BEGIN

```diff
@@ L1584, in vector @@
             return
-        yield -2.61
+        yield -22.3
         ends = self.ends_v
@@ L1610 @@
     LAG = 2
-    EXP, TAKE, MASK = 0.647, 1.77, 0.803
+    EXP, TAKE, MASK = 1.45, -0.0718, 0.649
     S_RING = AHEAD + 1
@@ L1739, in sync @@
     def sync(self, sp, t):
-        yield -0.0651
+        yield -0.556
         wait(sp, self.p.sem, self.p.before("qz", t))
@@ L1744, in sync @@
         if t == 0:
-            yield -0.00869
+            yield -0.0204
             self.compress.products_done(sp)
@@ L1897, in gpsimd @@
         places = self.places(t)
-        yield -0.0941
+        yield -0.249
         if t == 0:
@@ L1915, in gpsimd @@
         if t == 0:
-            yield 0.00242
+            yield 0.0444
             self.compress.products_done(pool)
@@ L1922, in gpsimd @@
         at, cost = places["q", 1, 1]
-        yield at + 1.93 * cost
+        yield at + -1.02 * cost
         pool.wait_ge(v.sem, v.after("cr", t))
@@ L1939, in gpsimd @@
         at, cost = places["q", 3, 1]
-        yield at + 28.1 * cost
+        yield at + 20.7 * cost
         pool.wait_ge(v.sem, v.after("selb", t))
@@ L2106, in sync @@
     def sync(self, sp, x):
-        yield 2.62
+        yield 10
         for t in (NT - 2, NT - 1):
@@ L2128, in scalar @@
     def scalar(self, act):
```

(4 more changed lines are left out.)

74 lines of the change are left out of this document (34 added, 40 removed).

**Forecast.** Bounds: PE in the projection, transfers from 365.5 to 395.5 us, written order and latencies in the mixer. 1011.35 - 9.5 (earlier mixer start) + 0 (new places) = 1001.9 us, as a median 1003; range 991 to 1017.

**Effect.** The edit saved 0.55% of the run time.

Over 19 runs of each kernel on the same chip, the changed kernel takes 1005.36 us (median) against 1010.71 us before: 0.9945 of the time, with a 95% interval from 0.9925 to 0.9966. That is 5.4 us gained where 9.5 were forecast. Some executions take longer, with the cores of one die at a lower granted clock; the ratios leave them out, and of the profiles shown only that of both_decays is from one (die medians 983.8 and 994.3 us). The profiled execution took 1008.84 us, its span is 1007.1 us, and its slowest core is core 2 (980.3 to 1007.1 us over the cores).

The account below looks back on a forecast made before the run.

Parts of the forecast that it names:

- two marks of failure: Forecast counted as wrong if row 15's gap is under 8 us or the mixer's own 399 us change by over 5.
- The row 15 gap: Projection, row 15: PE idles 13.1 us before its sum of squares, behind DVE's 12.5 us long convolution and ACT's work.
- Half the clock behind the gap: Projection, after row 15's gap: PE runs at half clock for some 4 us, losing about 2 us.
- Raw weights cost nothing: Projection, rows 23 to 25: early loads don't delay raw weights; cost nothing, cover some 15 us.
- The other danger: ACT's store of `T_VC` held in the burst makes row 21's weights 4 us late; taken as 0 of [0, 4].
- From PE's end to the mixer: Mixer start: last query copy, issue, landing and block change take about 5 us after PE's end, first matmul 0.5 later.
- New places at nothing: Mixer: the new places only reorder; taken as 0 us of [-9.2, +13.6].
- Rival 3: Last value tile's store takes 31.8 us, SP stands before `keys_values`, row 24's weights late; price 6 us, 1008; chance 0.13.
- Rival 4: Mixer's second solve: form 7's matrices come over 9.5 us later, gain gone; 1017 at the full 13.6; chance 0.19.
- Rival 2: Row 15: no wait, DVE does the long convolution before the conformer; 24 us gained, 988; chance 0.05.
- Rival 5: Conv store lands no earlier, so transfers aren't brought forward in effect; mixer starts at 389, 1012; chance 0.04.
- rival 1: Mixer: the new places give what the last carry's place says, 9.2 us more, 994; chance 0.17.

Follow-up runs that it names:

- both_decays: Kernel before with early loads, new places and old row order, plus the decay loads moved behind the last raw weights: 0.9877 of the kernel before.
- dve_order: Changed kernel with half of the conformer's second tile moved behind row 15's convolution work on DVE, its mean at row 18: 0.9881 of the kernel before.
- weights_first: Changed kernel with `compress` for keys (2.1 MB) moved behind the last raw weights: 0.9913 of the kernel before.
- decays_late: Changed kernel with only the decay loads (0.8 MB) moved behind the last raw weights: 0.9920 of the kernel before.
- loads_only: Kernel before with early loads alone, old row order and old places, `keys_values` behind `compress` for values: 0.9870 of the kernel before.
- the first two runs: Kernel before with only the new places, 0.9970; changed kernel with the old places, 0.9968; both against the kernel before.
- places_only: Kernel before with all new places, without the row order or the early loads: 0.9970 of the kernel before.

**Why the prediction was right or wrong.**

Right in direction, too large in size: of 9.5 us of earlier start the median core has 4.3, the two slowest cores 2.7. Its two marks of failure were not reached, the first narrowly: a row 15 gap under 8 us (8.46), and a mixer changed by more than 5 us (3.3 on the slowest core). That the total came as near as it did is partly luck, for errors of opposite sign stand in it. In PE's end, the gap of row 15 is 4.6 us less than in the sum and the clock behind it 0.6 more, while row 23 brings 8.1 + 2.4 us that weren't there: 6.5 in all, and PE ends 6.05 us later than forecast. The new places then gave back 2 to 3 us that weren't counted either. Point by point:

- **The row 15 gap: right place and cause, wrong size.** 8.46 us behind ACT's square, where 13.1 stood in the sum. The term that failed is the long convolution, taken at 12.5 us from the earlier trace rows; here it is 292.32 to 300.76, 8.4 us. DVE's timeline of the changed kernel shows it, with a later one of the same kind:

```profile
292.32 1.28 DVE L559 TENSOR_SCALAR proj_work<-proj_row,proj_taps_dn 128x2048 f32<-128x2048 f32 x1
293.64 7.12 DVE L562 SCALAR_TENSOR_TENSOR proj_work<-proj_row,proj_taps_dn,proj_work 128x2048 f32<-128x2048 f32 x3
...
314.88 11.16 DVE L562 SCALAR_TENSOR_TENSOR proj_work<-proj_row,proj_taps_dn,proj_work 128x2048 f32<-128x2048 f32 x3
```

END

### Exercise
Across the whole listing above, tally each line where the string "chance" occurs, and give the number and nothing more.

### Answer section
5